GIVEN INFORMATION START

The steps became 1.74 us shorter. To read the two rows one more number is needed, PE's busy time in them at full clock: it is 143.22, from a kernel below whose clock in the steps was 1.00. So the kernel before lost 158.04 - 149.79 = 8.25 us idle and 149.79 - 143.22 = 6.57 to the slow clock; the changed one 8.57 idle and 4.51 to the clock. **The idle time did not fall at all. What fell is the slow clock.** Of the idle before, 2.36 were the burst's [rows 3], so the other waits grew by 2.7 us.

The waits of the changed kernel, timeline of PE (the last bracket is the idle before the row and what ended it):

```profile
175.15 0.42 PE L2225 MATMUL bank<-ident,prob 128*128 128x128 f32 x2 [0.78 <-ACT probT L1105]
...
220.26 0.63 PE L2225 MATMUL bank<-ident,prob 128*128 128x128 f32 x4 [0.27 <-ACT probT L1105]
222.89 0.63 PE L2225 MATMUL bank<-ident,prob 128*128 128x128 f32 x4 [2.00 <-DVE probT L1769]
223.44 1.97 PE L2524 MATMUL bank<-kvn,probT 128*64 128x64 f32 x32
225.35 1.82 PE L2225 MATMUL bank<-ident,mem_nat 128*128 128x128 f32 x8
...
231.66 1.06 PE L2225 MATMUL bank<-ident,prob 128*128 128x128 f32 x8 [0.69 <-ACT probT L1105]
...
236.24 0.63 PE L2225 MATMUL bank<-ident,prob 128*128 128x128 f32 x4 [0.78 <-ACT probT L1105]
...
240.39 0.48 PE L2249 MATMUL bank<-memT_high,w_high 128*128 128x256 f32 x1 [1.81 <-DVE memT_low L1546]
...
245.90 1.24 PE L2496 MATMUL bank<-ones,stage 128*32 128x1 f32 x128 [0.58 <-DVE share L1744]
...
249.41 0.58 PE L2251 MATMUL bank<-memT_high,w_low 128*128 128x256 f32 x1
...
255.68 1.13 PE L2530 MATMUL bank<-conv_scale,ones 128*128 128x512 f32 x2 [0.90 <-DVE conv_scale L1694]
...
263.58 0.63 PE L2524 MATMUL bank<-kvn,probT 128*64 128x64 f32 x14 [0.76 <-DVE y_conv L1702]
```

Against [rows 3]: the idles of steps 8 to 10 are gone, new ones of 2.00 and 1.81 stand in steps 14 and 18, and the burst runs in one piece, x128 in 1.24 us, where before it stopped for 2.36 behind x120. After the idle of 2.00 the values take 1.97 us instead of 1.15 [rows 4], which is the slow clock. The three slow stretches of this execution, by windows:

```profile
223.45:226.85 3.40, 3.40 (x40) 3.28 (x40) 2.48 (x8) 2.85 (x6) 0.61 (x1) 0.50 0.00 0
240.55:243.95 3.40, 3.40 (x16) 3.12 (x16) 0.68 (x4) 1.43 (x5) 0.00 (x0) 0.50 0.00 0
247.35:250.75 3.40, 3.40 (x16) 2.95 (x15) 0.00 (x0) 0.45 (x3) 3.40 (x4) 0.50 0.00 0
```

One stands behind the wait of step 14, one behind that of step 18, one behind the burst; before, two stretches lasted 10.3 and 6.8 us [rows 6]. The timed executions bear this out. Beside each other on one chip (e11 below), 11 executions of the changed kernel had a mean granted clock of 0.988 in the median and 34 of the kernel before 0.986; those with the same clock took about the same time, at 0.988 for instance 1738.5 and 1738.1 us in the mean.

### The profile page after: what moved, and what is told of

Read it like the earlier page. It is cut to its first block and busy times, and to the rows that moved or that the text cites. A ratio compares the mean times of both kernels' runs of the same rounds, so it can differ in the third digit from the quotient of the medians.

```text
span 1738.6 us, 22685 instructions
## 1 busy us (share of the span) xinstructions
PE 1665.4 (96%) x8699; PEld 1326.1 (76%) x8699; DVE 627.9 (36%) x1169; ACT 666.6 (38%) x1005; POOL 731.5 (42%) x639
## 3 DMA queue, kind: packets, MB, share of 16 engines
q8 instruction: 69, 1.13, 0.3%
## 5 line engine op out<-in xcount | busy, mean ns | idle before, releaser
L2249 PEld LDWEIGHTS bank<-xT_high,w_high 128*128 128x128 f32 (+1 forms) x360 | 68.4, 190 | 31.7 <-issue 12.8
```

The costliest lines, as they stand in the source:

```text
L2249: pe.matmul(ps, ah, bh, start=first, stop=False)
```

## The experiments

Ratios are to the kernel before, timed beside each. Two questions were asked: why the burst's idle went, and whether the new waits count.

GIVEN INFORMATION END

EXERCISE: Go through the data above and return each line containing the string "page".

TASK RESPONSE:
### The profile page after: what moved, and what is told of
Read it like the earlier page. It is cut to its first block and busy times, and to the rows that moved or that the text cites. A ratio compares the mean times of both kernels' runs of the same rounds, so it can differ in the third digit from the quotient of the medians.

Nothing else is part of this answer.